(Exercise input Opens)

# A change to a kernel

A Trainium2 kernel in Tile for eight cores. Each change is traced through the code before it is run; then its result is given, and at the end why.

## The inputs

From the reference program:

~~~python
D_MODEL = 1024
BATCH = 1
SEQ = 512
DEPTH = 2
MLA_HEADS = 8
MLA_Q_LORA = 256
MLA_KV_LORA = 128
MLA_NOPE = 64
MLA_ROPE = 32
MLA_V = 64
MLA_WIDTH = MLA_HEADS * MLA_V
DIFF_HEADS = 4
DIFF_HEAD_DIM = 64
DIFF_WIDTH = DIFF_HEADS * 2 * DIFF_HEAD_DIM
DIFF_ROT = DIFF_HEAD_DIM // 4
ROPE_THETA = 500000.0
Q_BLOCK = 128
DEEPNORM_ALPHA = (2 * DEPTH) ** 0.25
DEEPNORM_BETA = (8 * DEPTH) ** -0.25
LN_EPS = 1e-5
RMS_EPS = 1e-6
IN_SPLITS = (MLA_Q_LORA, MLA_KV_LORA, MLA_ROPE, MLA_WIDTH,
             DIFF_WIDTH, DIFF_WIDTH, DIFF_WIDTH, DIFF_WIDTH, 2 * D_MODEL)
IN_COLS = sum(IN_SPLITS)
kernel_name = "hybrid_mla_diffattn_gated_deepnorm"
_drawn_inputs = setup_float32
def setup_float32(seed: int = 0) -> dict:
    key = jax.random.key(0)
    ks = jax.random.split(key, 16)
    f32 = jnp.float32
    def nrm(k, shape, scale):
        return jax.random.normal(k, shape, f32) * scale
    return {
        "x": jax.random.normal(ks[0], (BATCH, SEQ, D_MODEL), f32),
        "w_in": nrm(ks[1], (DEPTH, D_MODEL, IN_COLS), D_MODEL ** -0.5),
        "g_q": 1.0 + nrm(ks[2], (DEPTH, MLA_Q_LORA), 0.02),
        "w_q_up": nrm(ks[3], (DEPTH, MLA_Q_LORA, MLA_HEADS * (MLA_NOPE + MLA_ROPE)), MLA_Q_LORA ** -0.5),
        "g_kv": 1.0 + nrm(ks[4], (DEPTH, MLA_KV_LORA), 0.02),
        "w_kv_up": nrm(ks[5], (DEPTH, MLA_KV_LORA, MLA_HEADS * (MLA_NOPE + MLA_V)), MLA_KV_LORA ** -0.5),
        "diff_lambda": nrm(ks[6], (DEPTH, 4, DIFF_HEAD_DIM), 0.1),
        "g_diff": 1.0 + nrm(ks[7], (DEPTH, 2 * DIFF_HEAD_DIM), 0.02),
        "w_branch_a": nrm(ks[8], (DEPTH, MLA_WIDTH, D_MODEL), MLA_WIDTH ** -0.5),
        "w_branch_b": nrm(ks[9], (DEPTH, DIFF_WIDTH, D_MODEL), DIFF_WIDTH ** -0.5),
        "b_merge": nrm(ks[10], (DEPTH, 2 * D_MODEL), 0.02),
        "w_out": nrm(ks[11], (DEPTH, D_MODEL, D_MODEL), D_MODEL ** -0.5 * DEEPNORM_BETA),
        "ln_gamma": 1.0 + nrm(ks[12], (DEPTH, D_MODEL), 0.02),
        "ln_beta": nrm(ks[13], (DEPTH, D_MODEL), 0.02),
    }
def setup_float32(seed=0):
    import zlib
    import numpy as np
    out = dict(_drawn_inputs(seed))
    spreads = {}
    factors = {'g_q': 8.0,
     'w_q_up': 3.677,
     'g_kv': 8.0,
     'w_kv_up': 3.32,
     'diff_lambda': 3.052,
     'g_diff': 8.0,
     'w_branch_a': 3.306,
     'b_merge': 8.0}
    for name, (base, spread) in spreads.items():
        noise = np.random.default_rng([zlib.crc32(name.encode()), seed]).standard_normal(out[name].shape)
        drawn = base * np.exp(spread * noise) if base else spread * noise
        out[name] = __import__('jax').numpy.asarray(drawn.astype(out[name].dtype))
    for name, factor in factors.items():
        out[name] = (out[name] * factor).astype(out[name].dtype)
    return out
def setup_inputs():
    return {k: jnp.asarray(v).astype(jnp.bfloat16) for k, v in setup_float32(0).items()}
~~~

(Exercise input Closes)

■ **What is being asked**
All of the data above should be transcribed exactly.

■ **Final answer**
# A change to a kernel

A Trainium2 kernel in Tile for eight cores. Each change is traced through the code before it is run; then its result is given, and at the end why.

## The inputs

From the reference program:

~~~python
D_MODEL = 1024
BATCH = 1
SEQ = 512
DEPTH = 2
MLA_HEADS = 8
MLA_Q_LORA = 256
MLA_KV_LORA = 128
MLA_NOPE = 64
MLA_ROPE = 32
MLA_V = 64
MLA_WIDTH = MLA_HEADS * MLA_V
DIFF_HEADS = 4
DIFF_HEAD_DIM = 64
DIFF_WIDTH = DIFF_HEADS * 2 * DIFF_HEAD_DIM
DIFF_ROT = DIFF_HEAD_DIM // 4
ROPE_THETA = 500000.0
Q_BLOCK = 128
DEEPNORM_ALPHA = (2 * DEPTH) ** 0.25
DEEPNORM_BETA = (8 * DEPTH) ** -0.25
LN_EPS = 1e-5
RMS_EPS = 1e-6
IN_SPLITS = (MLA_Q_LORA, MLA_KV_LORA, MLA_ROPE, MLA_WIDTH,
             DIFF_WIDTH, DIFF_WIDTH, DIFF_WIDTH, DIFF_WIDTH, 2 * D_MODEL)
IN_COLS = sum(IN_SPLITS)
kernel_name = "hybrid_mla_diffattn_gated_deepnorm"
_drawn_inputs = setup_float32
def setup_float32(seed: int = 0) -> dict:
    key = jax.random.key(0)
    ks = jax.random.split(key, 16)
    f32 = jnp.float32
    def nrm(k, shape, scale):
        return jax.random.normal(k, shape, f32) * scale
    return {
        "x": jax.random.normal(ks[0], (BATCH, SEQ, D_MODEL), f32),
        "w_in": nrm(ks[1], (DEPTH, D_MODEL, IN_COLS), D_MODEL ** -0.5),
        "g_q": 1.0 + nrm(ks[2], (DEPTH, MLA_Q_LORA), 0.02),
        "w_q_up": nrm(ks[3], (DEPTH, MLA_Q_LORA, MLA_HEADS * (MLA_NOPE + MLA_ROPE)), MLA_Q_LORA ** -0.5),
        "g_kv": 1.0 + nrm(ks[4], (DEPTH, MLA_KV_LORA), 0.02),
        "w_kv_up": nrm(ks[5], (DEPTH, MLA_KV_LORA, MLA_HEADS * (MLA_NOPE + MLA_V)), MLA_KV_LORA ** -0.5),
        "diff_lambda": nrm(ks[6], (DEPTH, 4, DIFF_HEAD_DIM), 0.1),
        "g_diff": 1.0 + nrm(ks[7], (DEPTH, 2 * DIFF_HEAD_DIM), 0.02),
        "w_branch_a": nrm(ks[8], (DEPTH, MLA_WIDTH, D_MODEL), MLA_WIDTH ** -0.5),
        "w_branch_b": nrm(ks[9], (DEPTH, DIFF_WIDTH, D_MODEL), DIFF_WIDTH ** -0.5),
        "b_merge": nrm(ks[10], (DEPTH, 2 * D_MODEL), 0.02),
        "w_out": nrm(ks[11], (DEPTH, D_MODEL, D_MODEL), D_MODEL ** -0.5 * DEEPNORM_BETA),
        "ln_gamma": 1.0 + nrm(ks[12], (DEPTH, D_MODEL), 0.02),
        "ln_beta": nrm(ks[13], (DEPTH, D_MODEL), 0.02),
    }
def setup_float32(seed=0):
    import zlib
    import numpy as np
    out = dict(_drawn_inputs(seed))
    spreads = {}
    factors = {'g_q': 8.0,
     'w_q_up': 3.677,
     'g_kv': 8.0,
     'w_kv_up': 3.32,
     'diff_lambda': 3.052,
     'g_diff': 8.0,
     'w_branch_a': 3.306,
     'b_merge': 8.0}
    for name, (base, spread) in spreads.items():
        noise = np.random.default_rng([zlib.crc32(name.encode()), seed]).standard_normal(out[name].shape)
        drawn = base * np.exp(spread * noise) if base else spread * noise
        out[name] = __import__('jax').numpy.asarray(drawn.astype(out[name].dtype))
    for name, factor in factors.items():
        out[name] = (out[name] * factor).astype(out[name].dtype)
    return out
def setup_inputs():
    return {k: jnp.asarray(v).astype(jnp.bfloat16) for k, v in setup_float32(0).items()}
~~~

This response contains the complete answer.